§ Problem to solve
Here are some records. Print all of them exactly.

(Supplied data Opens)

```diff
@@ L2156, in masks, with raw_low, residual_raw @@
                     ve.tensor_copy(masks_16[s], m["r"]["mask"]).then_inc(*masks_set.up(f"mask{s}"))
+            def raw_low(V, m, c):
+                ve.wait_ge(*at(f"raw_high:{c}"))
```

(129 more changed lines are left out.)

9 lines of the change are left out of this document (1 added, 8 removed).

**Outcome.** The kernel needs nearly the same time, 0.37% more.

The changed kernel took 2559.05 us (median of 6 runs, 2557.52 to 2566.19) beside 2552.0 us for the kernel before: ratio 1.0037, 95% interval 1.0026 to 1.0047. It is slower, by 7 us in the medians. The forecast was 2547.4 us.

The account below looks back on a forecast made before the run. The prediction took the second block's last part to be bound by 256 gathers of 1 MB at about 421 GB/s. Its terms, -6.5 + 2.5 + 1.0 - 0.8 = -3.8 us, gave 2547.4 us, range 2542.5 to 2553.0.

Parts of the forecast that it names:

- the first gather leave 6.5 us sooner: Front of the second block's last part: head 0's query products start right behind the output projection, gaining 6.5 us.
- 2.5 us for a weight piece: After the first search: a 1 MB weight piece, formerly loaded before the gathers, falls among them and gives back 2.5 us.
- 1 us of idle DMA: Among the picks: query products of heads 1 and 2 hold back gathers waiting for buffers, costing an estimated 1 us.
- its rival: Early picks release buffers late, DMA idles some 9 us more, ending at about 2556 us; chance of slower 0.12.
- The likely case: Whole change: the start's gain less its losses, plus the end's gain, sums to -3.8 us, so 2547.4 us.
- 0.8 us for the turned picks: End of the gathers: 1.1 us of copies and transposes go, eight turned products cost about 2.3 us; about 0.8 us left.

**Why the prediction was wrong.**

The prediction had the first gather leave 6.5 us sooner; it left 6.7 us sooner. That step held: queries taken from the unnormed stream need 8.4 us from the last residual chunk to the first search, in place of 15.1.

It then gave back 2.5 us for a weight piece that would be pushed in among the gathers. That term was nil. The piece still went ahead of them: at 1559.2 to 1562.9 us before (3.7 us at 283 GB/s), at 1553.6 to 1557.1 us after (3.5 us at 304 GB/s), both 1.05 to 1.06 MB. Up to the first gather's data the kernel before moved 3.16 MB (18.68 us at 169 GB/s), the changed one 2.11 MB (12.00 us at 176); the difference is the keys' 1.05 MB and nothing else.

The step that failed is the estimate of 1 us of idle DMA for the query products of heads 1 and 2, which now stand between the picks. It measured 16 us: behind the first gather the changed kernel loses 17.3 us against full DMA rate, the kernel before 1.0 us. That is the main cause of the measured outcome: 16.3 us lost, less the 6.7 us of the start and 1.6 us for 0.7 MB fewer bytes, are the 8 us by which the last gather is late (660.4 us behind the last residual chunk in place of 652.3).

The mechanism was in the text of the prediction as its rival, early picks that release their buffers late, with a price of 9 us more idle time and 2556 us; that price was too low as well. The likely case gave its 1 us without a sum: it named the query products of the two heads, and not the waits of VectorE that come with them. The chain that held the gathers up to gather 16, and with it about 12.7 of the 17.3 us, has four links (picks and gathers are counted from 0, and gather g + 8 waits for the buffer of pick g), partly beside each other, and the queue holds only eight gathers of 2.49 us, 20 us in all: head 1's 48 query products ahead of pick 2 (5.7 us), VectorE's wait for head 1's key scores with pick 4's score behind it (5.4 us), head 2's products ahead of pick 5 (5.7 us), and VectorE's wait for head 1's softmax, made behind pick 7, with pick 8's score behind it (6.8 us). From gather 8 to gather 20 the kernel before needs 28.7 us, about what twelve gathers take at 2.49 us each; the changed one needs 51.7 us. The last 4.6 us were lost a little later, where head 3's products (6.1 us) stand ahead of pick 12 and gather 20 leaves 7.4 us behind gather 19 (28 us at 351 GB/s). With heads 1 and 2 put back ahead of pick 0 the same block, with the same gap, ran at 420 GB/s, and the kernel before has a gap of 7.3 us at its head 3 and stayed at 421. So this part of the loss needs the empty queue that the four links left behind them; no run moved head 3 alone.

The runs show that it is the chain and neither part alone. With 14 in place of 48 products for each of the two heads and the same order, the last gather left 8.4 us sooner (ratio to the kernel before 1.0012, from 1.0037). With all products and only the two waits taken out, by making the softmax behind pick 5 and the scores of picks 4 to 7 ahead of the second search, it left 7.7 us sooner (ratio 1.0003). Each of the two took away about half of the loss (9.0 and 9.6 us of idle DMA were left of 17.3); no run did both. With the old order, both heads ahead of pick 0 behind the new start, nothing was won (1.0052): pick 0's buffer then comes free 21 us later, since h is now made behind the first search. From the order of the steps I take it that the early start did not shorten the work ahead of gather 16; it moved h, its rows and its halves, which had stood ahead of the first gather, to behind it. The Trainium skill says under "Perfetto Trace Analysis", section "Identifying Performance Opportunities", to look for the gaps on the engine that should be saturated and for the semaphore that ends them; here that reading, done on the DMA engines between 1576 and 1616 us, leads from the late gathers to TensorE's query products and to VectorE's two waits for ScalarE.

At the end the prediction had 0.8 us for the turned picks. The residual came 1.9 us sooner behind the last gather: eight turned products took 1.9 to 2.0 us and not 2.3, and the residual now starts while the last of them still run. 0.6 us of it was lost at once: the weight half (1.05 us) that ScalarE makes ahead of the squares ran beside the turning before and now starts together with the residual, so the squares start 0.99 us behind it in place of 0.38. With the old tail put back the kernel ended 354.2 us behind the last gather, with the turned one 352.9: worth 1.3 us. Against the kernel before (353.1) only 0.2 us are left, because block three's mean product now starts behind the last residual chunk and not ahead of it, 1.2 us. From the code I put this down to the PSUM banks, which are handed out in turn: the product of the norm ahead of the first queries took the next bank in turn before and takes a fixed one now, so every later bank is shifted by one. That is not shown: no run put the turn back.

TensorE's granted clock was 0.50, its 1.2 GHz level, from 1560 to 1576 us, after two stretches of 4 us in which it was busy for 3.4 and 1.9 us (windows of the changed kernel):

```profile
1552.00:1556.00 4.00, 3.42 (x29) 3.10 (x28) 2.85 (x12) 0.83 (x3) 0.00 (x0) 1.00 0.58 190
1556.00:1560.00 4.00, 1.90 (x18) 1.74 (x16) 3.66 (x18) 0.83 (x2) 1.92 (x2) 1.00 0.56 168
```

(Supplied data Closes)

§ Your solution
```diff
@@ L2156, in masks, with raw_low, residual_raw @@
                     ve.tensor_copy(masks_16[s], m["r"]["mask"]).then_inc(*masks_set.up(f"mask{s}"))
+            def raw_low(V, m, c):
+                ve.wait_ge(*at(f"raw_high:{c}"))
```

(129 more changed lines are left out.)

9 lines of the change are left out of this document (1 added, 8 removed).

**Outcome.** The kernel needs nearly the same time, 0.37% more.

The changed kernel took 2559.05 us (median of 6 runs, 2557.52 to 2566.19) beside 2552.0 us for the kernel before: ratio 1.0037, 95% interval 1.0026 to 1.0047. It is slower, by 7 us in the medians. The forecast was 2547.4 us.

The account below looks back on a forecast made before the run. The prediction took the second block's last part to be bound by 256 gathers of 1 MB at about 421 GB/s. Its terms, -6.5 + 2.5 + 1.0 - 0.8 = -3.8 us, gave 2547.4 us, range 2542.5 to 2553.0.

Parts of the forecast that it names:

- the first gather leave 6.5 us sooner: Front of the second block's last part: head 0's query products start right behind the output projection, gaining 6.5 us.
- 2.5 us for a weight piece: After the first search: a 1 MB weight piece, formerly loaded before the gathers, falls among them and gives back 2.5 us.
- 1 us of idle DMA: Among the picks: query products of heads 1 and 2 hold back gathers waiting for buffers, costing an estimated 1 us.
- its rival: Early picks release buffers late, DMA idles some 9 us more, ending at about 2556 us; chance of slower 0.12.
- The likely case: Whole change: the start's gain less its losses, plus the end's gain, sums to -3.8 us, so 2547.4 us.
- 0.8 us for the turned picks: End of the gathers: 1.1 us of copies and transposes go, eight turned products cost about 2.3 us; about 0.8 us left.

**Why the prediction was wrong.**

The prediction had the first gather leave 6.5 us sooner; it left 6.7 us sooner. That step held: queries taken from the unnormed stream need 8.4 us from the last residual chunk to the first search, in place of 15.1.

It then gave back 2.5 us for a weight piece that would be pushed in among the gathers. That term was nil. The piece still went ahead of them: at 1559.2 to 1562.9 us before (3.7 us at 283 GB/s), at 1553.6 to 1557.1 us after (3.5 us at 304 GB/s), both 1.05 to 1.06 MB. Up to the first gather's data the kernel before moved 3.16 MB (18.68 us at 169 GB/s), the changed one 2.11 MB (12.00 us at 176); the difference is the keys' 1.05 MB and nothing else.

The step that failed is the estimate of 1 us of idle DMA for the query products of heads 1 and 2, which now stand between the picks. It measured 16 us: behind the first gather the changed kernel loses 17.3 us against full DMA rate, the kernel before 1.0 us. That is the main cause of the measured outcome: 16.3 us lost, less the 6.7 us of the start and 1.6 us for 0.7 MB fewer bytes, are the 8 us by which the last gather is late (660.4 us behind the last residual chunk in place of 652.3).

The mechanism was in the text of the prediction as its rival, early picks that release their buffers late, with a price of 9 us more idle time and 2556 us; that price was too low as well. The likely case gave its 1 us without a sum: it named the query products of the two heads, and not the waits of VectorE that come with them. The chain that held the gathers up to gather 16, and with it about 12.7 of the 17.3 us, has four links (picks and gathers are counted from 0, and gather g + 8 waits for the buffer of pick g), partly beside each other, and the queue holds only eight gathers of 2.49 us, 20 us in all: head 1's 48 query products ahead of pick 2 (5.7 us), VectorE's wait for head 1's key scores with pick 4's score behind it (5.4 us), head 2's products ahead of pick 5 (5.7 us), and VectorE's wait for head 1's softmax, made behind pick 7, with pick 8's score behind it (6.8 us). From gather 8 to gather 20 the kernel before needs 28.7 us, about what twelve gathers take at 2.49 us each; the changed one needs 51.7 us. The last 4.6 us were lost a little later, where head 3's products (6.1 us) stand ahead of pick 12 and gather 20 leaves 7.4 us behind gather 19 (28 us at 351 GB/s). With heads 1 and 2 put back ahead of pick 0 the same block, with the same gap, ran at 420 GB/s, and the kernel before has a gap of 7.3 us at its head 3 and stayed at 421. So this part of the loss needs the empty queue that the four links left behind them; no run moved head 3 alone.

The runs show that it is the chain and neither part alone. With 14 in place of 48 products for each of the two heads and the same order, the last gather left 8.4 us sooner (ratio to the kernel before 1.0012, from 1.0037). With all products and only the two waits taken out, by making the softmax behind pick 5 and the scores of picks 4 to 7 ahead of the second search, it left 7.7 us sooner (ratio 1.0003). Each of the two took away about half of the loss (9.0 and 9.6 us of idle DMA were left of 17.3); no run did both. With the old order, both heads ahead of pick 0 behind the new start, nothing was won (1.0052): pick 0's buffer then comes free 21 us later, since h is now made behind the first search. From the order of the steps I take it that the early start did not shorten the work ahead of gather 16; it moved h, its rows and its halves, which had stood ahead of the first gather, to behind it. The Trainium skill says under "Perfetto Trace Analysis", section "Identifying Performance Opportunities", to look for the gaps on the engine that should be saturated and for the semaphore that ends them; here that reading, done on the DMA engines between 1576 and 1616 us, leads from the late gathers to TensorE's query products and to VectorE's two waits for ScalarE.

At the end the prediction had 0.8 us for the turned picks. The residual came 1.9 us sooner behind the last gather: eight turned products took 1.9 to 2.0 us and not 2.3, and the residual now starts while the last of them still run. 0.6 us of it was lost at once: the weight half (1.05 us) that ScalarE makes ahead of the squares ran beside the turning before and now starts together with the residual, so the squares start 0.99 us behind it in place of 0.38. With the old tail put back the kernel ended 354.2 us behind the last gather, with the turned one 352.9: worth 1.3 us. Against the kernel before (353.1) only 0.2 us are left, because block three's mean product now starts behind the last residual chunk and not ahead of it, 1.2 us. From the code I put this down to the PSUM banks, which are handed out in turn: the product of the norm ahead of the first queries took the next bank in turn before and takes a fixed one now, so every later bank is shifted by one. That is not shown: no run put the turn back.

TensorE's granted clock was 0.50, its 1.2 GHz level, from 1560 to 1576 us, after two stretches of 4 us in which it was busy for 3.4 and 1.9 us (windows of the changed kernel):

```profile
1552.00:1556.00 4.00, 3.42 (x29) 3.10 (x28) 2.85 (x12) 0.83 (x3) 0.00 (x0) 1.00 0.58 190
1556.00:1560.00 4.00, 1.90 (x18) 1.74 (x16) 3.66 (x18) 0.83 (x2) 1.92 (x2) 1.00 0.56 168
```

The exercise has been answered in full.